- [The problem]: Every line of the records below from the line with "7. Can automatic" up to and including the line with "8. Which comes" must be reproduced exactly, and no line outside that range.

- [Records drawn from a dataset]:
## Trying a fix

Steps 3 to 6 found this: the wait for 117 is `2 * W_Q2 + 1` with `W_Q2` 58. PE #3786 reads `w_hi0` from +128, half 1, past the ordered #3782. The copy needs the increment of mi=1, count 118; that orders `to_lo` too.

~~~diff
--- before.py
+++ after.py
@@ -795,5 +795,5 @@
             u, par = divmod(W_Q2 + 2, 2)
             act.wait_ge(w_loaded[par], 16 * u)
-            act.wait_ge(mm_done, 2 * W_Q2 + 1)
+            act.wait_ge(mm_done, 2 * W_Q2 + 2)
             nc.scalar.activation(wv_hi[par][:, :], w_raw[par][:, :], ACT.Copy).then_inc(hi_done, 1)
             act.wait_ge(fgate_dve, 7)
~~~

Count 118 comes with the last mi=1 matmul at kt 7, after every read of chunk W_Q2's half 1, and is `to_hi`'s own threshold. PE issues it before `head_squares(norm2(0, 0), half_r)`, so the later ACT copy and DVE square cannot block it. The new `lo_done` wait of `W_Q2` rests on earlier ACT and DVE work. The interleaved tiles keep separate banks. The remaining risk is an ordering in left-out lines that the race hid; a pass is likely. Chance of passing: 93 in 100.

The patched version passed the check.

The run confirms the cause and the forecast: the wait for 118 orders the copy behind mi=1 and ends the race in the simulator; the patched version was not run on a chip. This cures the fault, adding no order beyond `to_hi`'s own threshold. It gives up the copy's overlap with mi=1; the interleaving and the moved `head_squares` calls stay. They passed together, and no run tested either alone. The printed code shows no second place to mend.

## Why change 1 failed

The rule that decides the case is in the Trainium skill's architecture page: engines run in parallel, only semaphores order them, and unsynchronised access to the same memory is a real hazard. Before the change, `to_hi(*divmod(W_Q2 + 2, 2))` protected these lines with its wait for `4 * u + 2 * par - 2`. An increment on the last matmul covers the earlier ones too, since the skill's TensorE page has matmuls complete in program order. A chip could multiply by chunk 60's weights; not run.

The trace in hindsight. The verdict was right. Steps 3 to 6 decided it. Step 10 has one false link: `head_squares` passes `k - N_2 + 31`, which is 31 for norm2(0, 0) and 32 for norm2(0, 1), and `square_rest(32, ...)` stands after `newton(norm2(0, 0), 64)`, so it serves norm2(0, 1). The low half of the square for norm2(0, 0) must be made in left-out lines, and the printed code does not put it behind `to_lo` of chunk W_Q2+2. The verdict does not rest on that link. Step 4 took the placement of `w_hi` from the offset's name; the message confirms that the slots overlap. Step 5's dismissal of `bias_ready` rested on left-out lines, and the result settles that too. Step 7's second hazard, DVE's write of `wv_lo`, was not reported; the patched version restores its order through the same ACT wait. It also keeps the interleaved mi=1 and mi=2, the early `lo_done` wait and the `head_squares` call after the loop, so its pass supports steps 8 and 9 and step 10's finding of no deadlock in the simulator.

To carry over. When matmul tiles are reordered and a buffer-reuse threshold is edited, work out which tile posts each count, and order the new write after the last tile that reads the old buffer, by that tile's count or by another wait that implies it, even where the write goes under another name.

---

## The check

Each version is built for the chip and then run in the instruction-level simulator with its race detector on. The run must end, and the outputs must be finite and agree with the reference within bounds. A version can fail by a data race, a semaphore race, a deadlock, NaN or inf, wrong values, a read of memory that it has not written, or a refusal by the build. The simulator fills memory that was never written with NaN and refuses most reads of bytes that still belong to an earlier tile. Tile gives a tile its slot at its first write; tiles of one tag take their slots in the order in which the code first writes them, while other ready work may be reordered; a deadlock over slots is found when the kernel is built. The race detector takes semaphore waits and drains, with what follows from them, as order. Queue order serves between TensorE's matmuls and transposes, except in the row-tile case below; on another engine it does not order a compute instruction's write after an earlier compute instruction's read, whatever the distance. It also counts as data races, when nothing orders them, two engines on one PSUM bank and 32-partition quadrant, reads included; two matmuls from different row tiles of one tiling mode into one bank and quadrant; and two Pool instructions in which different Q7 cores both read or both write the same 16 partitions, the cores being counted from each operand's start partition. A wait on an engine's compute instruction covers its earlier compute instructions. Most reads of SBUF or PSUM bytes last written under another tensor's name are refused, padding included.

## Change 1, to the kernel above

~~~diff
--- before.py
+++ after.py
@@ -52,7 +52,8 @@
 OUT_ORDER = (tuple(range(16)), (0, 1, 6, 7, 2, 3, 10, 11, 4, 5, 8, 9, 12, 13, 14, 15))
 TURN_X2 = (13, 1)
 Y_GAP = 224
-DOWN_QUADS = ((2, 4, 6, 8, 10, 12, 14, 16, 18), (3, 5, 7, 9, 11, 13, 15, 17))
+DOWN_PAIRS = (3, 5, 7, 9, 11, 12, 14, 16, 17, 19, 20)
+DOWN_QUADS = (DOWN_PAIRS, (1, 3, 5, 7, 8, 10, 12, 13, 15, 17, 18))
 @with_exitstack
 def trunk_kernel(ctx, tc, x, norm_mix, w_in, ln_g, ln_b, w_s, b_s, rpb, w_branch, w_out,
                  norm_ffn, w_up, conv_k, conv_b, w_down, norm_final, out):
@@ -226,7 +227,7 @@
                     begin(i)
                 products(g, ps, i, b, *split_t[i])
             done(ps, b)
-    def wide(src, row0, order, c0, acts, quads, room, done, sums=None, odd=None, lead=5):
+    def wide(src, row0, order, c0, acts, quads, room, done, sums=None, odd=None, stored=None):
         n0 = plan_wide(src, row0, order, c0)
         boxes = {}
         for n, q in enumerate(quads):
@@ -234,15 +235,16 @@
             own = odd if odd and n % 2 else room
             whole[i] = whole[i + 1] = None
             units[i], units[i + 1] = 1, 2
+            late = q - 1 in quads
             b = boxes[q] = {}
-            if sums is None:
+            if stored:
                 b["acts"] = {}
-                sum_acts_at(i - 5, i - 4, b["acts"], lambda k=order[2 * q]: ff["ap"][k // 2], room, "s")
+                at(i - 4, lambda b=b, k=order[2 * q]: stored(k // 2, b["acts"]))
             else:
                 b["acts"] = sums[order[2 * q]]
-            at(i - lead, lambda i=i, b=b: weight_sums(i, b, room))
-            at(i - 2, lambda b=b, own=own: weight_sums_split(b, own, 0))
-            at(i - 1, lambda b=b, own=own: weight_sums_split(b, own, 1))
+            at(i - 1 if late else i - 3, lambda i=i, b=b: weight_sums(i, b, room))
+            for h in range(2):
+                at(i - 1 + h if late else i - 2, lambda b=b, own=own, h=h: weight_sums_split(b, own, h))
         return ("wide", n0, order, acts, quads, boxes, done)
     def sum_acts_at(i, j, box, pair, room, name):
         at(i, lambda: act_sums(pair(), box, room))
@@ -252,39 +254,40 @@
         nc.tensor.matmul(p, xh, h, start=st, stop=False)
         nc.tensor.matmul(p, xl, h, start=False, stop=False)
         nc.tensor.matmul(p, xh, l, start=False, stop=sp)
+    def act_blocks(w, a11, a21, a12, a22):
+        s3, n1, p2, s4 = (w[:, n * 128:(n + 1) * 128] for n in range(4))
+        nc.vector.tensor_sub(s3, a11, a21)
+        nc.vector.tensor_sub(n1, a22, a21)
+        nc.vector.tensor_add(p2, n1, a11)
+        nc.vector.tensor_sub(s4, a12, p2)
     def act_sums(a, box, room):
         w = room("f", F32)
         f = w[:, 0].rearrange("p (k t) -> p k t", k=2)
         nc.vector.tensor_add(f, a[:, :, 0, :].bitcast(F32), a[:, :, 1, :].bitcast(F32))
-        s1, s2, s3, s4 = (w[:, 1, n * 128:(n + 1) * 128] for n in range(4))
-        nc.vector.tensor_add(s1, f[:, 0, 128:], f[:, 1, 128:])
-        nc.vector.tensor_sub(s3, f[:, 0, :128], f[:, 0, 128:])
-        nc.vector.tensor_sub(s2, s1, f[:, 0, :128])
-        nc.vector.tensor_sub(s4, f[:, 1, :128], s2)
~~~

--

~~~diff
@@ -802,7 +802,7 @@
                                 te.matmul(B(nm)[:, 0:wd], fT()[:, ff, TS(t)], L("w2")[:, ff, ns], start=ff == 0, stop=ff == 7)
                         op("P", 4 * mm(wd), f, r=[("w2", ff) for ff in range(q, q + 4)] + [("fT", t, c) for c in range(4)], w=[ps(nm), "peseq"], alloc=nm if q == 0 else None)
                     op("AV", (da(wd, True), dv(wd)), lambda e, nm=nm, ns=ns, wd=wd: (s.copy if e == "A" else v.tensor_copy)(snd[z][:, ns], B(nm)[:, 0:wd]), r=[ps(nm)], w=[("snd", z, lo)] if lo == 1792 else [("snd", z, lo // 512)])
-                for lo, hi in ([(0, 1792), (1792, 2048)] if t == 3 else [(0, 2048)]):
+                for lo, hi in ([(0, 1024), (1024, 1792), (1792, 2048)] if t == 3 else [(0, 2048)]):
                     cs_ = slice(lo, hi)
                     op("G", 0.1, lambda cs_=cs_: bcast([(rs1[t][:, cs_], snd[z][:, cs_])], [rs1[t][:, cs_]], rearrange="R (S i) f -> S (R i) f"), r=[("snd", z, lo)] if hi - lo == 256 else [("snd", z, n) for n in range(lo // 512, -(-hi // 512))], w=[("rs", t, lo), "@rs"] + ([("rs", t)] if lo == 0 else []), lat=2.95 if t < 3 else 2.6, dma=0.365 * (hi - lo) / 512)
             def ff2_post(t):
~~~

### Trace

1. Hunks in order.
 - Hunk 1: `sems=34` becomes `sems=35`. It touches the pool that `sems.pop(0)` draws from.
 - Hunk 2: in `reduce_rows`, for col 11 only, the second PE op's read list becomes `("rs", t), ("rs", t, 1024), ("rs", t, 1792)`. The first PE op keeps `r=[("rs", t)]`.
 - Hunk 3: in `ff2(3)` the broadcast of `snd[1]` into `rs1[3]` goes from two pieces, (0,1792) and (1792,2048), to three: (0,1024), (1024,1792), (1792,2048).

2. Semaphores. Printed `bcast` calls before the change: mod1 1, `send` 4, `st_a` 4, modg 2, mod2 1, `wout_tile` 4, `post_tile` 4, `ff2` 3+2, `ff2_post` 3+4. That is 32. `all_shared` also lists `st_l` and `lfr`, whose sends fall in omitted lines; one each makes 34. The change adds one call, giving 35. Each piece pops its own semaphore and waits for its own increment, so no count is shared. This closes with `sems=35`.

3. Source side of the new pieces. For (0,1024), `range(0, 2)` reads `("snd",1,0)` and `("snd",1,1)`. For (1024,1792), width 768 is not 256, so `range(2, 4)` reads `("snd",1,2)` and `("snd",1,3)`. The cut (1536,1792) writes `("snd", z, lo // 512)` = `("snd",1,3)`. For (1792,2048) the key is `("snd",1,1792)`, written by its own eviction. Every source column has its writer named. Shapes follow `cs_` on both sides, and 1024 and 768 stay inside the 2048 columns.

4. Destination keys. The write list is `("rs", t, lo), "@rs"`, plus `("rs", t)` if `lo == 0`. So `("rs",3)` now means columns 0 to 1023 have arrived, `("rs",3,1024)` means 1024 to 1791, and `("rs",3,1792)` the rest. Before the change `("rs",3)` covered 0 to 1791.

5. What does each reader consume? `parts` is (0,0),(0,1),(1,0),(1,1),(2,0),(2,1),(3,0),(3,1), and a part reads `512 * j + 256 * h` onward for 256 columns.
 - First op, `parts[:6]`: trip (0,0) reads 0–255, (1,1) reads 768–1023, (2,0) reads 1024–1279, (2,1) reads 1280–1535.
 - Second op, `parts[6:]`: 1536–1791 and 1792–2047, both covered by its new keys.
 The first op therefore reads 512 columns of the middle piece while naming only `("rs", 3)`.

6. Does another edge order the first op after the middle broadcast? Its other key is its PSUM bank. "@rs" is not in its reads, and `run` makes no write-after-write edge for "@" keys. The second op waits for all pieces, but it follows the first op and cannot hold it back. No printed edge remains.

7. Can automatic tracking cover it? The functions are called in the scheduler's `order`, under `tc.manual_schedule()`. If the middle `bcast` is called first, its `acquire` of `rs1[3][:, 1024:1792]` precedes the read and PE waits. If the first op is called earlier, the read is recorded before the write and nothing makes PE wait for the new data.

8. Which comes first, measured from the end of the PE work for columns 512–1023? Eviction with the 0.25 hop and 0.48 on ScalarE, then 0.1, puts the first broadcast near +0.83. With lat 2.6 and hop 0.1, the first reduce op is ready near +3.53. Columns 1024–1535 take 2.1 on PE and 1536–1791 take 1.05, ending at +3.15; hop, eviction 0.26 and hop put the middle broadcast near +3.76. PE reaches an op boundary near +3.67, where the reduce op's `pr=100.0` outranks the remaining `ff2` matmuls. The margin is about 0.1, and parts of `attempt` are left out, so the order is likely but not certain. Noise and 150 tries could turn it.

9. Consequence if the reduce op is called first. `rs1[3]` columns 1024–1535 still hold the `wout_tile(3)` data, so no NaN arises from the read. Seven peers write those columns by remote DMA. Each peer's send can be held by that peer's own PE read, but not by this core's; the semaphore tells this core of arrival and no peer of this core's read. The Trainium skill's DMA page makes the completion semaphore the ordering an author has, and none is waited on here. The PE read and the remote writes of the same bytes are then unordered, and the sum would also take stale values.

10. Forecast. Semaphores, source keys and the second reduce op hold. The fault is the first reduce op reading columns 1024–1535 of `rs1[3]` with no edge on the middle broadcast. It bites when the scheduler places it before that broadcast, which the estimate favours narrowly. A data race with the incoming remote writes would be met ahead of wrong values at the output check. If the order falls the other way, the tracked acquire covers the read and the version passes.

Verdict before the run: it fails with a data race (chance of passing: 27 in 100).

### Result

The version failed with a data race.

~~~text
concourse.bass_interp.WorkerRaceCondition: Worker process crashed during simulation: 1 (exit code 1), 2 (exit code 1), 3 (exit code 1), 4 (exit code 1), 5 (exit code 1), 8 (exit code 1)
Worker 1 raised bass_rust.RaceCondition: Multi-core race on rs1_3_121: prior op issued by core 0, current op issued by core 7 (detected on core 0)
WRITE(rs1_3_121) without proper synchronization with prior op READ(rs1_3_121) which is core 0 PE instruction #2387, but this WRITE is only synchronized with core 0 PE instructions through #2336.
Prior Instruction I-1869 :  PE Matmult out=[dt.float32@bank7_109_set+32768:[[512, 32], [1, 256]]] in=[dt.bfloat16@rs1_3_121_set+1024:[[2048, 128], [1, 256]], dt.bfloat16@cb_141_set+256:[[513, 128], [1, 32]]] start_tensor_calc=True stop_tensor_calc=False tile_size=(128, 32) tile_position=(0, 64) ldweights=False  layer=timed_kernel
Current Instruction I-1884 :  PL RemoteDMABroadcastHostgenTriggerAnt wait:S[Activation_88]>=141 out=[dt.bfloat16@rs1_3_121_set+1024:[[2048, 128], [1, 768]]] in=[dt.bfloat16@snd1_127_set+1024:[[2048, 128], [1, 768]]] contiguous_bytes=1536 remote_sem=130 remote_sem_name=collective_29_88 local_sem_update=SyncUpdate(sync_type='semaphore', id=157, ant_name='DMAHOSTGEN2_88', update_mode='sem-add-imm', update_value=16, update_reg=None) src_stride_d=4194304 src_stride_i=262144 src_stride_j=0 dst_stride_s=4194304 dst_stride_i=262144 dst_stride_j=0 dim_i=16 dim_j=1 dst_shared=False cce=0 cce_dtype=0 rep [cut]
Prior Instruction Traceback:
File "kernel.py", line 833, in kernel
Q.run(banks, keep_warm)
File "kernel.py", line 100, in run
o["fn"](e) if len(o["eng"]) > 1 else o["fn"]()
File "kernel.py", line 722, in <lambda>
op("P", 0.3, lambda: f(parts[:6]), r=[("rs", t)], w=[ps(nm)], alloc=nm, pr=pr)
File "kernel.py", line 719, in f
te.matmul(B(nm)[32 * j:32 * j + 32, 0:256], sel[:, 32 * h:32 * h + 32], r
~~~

- [Task result]:
7. Can automatic tracking cover it? The functions are called in the scheduler's `order`, under `tc.manual_schedule()`. If the middle `bcast` is called first, its `acquire` of `rs1[3][:, 1024:1792]` precedes the read and PE waits. If the first op is called earlier, the read is recorded before the write and nothing makes PE wait for the new data.

8. Which comes first, measured from the end of the PE work for columns 512–1023? Eviction with the 0.25 hop and 0.48 on ScalarE, then 0.1, puts the first broadcast near +0.83. With lat 2.6 and hop 0.1, the first reduce op is ready near +3.53. Columns 1024–1535 take 2.1 on PE and 1536–1791 take 1.05, ending at +3.15; hop, eviction 0.26 and hop put the middle broadcast near +3.76. PE reaches an op boundary near +3.67, where the reduce op's `pr=100.0` outranks the remaining `ff2` matmuls. The margin is about 0.1, and parts of `attempt` are left out, so the order is likely but not certain. Noise and 150 tries could turn it.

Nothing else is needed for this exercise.